Everything from the first line below through the line with "qlt = at(A_P, 1024)" is to be transcribed exactly, and nothing past it.

*** Records shown Section Begins ***

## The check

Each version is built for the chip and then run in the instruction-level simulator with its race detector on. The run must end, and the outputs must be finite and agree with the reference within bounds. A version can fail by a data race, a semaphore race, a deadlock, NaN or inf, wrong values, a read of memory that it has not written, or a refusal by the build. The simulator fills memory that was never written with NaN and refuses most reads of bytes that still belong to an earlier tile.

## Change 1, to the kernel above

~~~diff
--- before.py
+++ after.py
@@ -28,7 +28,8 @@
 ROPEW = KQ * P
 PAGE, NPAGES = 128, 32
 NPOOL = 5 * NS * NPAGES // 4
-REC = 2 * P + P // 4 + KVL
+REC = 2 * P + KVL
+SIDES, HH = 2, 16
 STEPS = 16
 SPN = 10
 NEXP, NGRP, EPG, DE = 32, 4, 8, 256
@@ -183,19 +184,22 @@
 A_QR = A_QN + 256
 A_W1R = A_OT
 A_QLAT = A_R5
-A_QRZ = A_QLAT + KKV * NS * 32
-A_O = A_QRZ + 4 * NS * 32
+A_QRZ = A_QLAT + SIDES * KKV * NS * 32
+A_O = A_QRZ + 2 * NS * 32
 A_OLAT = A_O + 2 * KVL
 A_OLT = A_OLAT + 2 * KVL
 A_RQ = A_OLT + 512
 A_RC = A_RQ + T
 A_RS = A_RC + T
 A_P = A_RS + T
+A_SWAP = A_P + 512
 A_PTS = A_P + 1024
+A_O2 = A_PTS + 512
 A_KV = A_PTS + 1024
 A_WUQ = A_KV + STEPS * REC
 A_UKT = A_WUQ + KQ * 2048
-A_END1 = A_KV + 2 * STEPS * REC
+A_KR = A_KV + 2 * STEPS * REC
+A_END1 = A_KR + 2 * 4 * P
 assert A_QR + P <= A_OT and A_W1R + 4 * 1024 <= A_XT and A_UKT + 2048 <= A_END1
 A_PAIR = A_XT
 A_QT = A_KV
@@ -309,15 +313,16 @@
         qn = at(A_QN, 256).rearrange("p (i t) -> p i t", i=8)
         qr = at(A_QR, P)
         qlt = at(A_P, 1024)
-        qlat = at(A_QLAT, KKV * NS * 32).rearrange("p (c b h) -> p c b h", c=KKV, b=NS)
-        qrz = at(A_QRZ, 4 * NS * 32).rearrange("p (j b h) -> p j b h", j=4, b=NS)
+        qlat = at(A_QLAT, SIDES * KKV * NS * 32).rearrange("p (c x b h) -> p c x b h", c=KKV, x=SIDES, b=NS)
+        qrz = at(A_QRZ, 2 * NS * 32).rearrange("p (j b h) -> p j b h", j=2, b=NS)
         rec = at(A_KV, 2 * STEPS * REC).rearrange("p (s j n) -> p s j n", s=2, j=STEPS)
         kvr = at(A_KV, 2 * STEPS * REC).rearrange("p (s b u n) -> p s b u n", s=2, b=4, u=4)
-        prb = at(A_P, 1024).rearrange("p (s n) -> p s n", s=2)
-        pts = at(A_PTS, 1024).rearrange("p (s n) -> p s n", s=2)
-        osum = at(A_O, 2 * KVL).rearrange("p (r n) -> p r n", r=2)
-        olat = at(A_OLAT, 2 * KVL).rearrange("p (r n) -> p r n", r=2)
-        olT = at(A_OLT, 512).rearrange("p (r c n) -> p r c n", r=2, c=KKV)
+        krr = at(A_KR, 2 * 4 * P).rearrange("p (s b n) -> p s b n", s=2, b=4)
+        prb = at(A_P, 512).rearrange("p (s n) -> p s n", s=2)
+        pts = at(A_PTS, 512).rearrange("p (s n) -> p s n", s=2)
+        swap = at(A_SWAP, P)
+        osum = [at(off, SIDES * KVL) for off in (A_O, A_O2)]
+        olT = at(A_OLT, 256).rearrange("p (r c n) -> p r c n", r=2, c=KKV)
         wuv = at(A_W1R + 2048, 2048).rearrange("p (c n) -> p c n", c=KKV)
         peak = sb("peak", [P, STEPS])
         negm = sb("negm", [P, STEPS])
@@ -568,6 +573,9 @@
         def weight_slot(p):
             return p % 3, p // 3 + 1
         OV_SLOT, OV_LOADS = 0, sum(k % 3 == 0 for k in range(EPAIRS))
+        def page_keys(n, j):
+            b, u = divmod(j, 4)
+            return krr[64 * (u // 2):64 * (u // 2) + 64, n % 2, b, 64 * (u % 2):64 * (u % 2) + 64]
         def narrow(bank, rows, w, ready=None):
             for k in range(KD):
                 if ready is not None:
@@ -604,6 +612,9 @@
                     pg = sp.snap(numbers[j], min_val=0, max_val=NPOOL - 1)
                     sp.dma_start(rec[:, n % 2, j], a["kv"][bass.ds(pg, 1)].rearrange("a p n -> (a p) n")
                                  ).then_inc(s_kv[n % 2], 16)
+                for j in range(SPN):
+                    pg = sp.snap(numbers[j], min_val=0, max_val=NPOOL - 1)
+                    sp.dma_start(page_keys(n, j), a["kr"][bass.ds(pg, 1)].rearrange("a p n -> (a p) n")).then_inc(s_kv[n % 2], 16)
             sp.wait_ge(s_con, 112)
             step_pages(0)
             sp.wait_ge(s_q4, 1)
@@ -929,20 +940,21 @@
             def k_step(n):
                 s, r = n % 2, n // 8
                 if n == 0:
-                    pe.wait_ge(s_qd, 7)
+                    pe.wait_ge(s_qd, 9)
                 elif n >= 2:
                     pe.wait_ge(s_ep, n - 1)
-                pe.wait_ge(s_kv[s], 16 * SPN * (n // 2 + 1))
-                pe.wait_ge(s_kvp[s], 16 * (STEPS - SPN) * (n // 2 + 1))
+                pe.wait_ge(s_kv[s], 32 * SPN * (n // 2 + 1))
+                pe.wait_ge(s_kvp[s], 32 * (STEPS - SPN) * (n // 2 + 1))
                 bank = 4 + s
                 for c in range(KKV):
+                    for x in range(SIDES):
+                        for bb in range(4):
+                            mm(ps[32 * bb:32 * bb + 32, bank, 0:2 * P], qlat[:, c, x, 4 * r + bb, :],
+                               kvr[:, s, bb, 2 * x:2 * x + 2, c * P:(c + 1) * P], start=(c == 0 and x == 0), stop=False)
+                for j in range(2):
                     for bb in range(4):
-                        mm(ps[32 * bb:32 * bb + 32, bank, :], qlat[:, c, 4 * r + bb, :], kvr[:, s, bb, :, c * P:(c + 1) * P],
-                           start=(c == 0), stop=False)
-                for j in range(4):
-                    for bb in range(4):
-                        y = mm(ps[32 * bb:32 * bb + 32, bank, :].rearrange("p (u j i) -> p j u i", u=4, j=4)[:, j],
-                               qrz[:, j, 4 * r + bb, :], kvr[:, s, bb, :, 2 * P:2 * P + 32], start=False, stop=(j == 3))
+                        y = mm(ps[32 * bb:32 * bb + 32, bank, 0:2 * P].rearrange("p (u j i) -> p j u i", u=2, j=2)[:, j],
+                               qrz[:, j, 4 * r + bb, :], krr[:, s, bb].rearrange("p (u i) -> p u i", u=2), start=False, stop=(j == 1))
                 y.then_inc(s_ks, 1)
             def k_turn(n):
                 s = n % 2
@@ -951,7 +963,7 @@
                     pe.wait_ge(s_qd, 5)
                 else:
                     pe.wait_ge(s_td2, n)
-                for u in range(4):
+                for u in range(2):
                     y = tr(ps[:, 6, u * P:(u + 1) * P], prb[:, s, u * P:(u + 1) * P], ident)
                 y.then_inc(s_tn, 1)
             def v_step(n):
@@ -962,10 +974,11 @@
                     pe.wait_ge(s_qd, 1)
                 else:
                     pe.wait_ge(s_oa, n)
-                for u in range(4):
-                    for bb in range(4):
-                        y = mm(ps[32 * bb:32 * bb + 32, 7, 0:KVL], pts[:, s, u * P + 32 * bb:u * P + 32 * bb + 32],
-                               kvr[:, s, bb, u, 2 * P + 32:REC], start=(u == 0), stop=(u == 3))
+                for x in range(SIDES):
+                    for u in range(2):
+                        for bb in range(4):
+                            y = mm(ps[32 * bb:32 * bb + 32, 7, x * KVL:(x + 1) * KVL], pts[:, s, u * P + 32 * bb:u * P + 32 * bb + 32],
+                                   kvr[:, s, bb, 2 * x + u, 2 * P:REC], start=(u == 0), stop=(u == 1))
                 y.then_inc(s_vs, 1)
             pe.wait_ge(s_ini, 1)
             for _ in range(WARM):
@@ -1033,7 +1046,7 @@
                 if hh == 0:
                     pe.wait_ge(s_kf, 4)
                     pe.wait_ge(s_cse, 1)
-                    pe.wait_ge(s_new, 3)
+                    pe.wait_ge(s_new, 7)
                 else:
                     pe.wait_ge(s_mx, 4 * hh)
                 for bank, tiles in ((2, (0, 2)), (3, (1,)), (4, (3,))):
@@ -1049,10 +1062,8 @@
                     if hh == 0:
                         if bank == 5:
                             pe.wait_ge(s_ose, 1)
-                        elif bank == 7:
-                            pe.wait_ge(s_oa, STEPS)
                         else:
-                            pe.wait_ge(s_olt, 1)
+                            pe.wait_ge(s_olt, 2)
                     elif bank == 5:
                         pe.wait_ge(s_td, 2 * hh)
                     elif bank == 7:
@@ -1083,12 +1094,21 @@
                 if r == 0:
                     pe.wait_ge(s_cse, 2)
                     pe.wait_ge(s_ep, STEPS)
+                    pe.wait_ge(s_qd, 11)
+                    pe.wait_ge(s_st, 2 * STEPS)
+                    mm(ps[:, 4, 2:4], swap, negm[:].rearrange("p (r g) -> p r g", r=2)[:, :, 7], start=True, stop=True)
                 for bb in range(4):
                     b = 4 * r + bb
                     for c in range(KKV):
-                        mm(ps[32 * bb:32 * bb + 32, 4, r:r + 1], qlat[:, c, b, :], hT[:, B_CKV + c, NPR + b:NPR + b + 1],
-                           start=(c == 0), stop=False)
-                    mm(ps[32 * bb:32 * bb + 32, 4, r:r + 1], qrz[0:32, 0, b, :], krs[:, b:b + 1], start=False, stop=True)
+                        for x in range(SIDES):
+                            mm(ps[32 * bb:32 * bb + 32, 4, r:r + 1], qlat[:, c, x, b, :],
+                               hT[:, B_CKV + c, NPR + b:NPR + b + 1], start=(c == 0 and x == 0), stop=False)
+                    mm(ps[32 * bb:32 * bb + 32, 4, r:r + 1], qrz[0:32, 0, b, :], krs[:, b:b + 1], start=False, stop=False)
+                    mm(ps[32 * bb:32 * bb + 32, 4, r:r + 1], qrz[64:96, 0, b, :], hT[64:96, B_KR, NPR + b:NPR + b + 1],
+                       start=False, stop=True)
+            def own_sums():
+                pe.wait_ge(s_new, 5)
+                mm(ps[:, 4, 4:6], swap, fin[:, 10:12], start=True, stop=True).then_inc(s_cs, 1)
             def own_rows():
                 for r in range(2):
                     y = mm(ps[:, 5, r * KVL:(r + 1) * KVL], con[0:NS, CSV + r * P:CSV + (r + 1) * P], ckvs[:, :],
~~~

*** Records shown Section Ends ***

*Your response*.
## The check

Each version is built for the chip and then run in the instruction-level simulator with its race detector on. The run must end, and the outputs must be finite and agree with the reference within bounds. A version can fail by a data race, a semaphore race, a deadlock, NaN or inf, wrong values, a read of memory that it has not written, or a refusal by the build. The simulator fills memory that was never written with NaN and refuses most reads of bytes that still belong to an earlier tile.

## Change 1, to the kernel above

~~~diff
--- before.py
+++ after.py
@@ -28,7 +28,8 @@
 ROPEW = KQ * P
 PAGE, NPAGES = 128, 32
 NPOOL = 5 * NS * NPAGES // 4
-REC = 2 * P + P // 4 + KVL
+REC = 2 * P + KVL
+SIDES, HH = 2, 16
 STEPS = 16
 SPN = 10
 NEXP, NGRP, EPG, DE = 32, 4, 8, 256
@@ -183,19 +184,22 @@
 A_QR = A_QN + 256
 A_W1R = A_OT
 A_QLAT = A_R5
-A_QRZ = A_QLAT + KKV * NS * 32
-A_O = A_QRZ + 4 * NS * 32
+A_QRZ = A_QLAT + SIDES * KKV * NS * 32
+A_O = A_QRZ + 2 * NS * 32
 A_OLAT = A_O + 2 * KVL
 A_OLT = A_OLAT + 2 * KVL
 A_RQ = A_OLT + 512
 A_RC = A_RQ + T
 A_RS = A_RC + T
 A_P = A_RS + T
+A_SWAP = A_P + 512
 A_PTS = A_P + 1024
+A_O2 = A_PTS + 512
 A_KV = A_PTS + 1024
 A_WUQ = A_KV + STEPS * REC
 A_UKT = A_WUQ + KQ * 2048
-A_END1 = A_KV + 2 * STEPS * REC
+A_KR = A_KV + 2 * STEPS * REC
+A_END1 = A_KR + 2 * 4 * P
 assert A_QR + P <= A_OT and A_W1R + 4 * 1024 <= A_XT and A_UKT + 2048 <= A_END1
 A_PAIR = A_XT
 A_QT = A_KV
@@ -309,15 +313,16 @@
         qn = at(A_QN, 256).rearrange("p (i t) -> p i t", i=8)
         qr = at(A_QR, P)
         qlt = at(A_P, 1024)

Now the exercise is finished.